Problem description: Would you copy every line of the listing below that includes the word "bank"?

Data supplied:
BEGIN
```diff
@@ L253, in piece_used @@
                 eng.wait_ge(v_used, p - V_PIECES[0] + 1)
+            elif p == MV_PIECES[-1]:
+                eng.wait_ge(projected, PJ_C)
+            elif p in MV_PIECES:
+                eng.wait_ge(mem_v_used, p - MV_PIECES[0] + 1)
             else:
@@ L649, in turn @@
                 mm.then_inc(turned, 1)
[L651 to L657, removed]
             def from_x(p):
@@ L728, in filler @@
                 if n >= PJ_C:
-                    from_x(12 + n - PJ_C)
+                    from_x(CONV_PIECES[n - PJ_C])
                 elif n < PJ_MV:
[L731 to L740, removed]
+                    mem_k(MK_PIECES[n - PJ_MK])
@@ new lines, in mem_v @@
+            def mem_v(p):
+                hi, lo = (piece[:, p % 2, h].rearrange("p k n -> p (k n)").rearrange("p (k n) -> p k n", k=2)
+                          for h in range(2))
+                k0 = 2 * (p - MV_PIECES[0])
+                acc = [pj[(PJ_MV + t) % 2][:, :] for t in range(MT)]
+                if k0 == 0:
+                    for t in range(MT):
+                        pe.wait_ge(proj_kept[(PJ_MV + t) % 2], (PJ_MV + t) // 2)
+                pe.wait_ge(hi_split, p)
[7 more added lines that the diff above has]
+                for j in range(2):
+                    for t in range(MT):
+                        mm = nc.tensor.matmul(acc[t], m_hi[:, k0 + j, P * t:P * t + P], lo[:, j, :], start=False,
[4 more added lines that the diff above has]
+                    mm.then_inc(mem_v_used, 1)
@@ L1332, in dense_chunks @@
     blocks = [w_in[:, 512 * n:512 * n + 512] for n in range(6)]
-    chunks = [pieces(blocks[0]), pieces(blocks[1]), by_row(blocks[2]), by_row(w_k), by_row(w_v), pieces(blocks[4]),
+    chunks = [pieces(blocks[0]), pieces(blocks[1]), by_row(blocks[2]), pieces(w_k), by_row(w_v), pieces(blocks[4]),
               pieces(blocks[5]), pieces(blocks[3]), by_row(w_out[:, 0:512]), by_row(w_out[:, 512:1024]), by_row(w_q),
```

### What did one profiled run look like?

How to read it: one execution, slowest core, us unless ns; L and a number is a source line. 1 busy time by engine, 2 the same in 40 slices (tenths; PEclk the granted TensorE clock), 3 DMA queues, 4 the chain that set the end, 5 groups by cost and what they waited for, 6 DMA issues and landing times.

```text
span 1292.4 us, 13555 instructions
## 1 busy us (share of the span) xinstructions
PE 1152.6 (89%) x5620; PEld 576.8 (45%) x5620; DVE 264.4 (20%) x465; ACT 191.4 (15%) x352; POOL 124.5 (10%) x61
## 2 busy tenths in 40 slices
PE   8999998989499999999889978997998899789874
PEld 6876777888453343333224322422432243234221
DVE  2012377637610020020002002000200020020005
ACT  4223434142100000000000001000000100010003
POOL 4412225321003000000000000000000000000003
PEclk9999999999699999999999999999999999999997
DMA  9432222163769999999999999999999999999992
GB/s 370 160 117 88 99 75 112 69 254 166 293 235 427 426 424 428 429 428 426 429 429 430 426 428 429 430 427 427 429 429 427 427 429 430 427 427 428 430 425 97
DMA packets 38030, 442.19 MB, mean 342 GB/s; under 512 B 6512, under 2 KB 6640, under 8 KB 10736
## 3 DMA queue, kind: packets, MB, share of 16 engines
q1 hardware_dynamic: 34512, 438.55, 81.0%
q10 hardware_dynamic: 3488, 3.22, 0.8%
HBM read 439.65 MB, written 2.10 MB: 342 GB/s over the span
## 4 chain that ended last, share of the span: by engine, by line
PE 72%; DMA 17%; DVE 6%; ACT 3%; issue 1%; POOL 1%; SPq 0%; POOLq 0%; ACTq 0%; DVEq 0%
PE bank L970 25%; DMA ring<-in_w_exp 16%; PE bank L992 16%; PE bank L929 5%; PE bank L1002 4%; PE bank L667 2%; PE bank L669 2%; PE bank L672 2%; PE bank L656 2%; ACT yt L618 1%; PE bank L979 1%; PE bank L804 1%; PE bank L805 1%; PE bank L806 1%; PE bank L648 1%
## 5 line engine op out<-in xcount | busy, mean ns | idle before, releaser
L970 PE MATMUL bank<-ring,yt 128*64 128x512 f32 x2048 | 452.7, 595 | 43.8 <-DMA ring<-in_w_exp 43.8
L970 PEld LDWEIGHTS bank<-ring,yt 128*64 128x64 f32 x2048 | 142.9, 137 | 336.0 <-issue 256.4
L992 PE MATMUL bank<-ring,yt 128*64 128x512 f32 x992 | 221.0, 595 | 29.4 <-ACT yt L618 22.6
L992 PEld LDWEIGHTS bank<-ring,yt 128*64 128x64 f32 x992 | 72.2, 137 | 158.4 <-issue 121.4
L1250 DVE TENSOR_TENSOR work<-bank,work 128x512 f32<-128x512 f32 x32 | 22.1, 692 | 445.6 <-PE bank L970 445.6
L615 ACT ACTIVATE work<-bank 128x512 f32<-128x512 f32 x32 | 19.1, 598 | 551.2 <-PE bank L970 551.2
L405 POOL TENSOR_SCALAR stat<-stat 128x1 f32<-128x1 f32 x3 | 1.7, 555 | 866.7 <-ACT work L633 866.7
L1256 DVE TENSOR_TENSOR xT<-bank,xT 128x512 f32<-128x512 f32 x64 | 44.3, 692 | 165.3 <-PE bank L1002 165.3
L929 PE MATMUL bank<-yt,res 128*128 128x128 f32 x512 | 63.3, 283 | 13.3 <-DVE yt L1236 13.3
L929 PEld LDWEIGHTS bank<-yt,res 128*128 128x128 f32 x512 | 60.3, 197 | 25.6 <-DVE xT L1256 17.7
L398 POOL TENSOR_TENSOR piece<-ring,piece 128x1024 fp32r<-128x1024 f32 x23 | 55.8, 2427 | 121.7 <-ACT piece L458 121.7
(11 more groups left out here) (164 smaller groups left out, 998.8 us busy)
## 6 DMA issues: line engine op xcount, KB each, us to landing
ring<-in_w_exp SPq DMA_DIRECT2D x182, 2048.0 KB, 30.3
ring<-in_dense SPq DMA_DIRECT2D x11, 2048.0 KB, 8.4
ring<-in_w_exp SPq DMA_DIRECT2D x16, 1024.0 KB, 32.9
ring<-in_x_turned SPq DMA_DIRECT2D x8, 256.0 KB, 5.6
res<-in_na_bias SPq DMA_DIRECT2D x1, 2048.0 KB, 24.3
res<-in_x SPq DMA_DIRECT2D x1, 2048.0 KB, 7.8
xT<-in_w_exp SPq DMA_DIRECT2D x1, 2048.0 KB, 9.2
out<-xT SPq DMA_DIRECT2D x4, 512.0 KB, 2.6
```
END
Solution to this task:
PE bank L970 25%; DMA ring<-in_w_exp 16%; PE bank L992 16%; PE bank L929 5%; PE bank L1002 4%; PE bank L667 2%; PE bank L669 2%; PE bank L672 2%; PE bank L656 2%; ACT yt L618 1%; PE bank L979 1%; PE bank L804 1%; PE bank L805 1%; PE bank L806 1%; PE bank L648 1%
L970 PE MATMUL bank<-ring,yt 128*64 128x512 f32 x2048 | 452.7, 595 | 43.8 <-DMA ring<-in_w_exp 43.8
L970 PEld LDWEIGHTS bank<-ring,yt 128*64 128x64 f32 x2048 | 142.9, 137 | 336.0 <-issue 256.4
L992 PE MATMUL bank<-ring,yt 128*64 128x512 f32 x992 | 221.0, 595 | 29.4 <-ACT yt L618 22.6
L992 PEld LDWEIGHTS bank<-ring,yt 128*64 128x64 f32 x992 | 72.2, 137 | 158.4 <-issue 121.4
L1250 DVE TENSOR_TENSOR work<-bank,work 128x512 f32<-128x512 f32 x32 | 22.1, 692 | 445.6 <-PE bank L970 445.6
L615 ACT ACTIVATE work<-bank 128x512 f32<-128x512 f32 x32 | 19.1, 598 | 551.2 <-PE bank L970 551.2
L1256 DVE TENSOR_TENSOR xT<-bank,xT 128x512 f32<-128x512 f32 x64 | 44.3, 692 | 165.3 <-PE bank L1002 165.3
L929 PE MATMUL bank<-yt,res 128*128 128x128 f32 x512 | 63.3, 283 | 13.3 <-DVE yt L1236 13.3
L929 PEld LDWEIGHTS bank<-yt,res 128*128 128x128 f32 x512 | 60.3, 197 | 25.6 <-DVE xT L1256 17.7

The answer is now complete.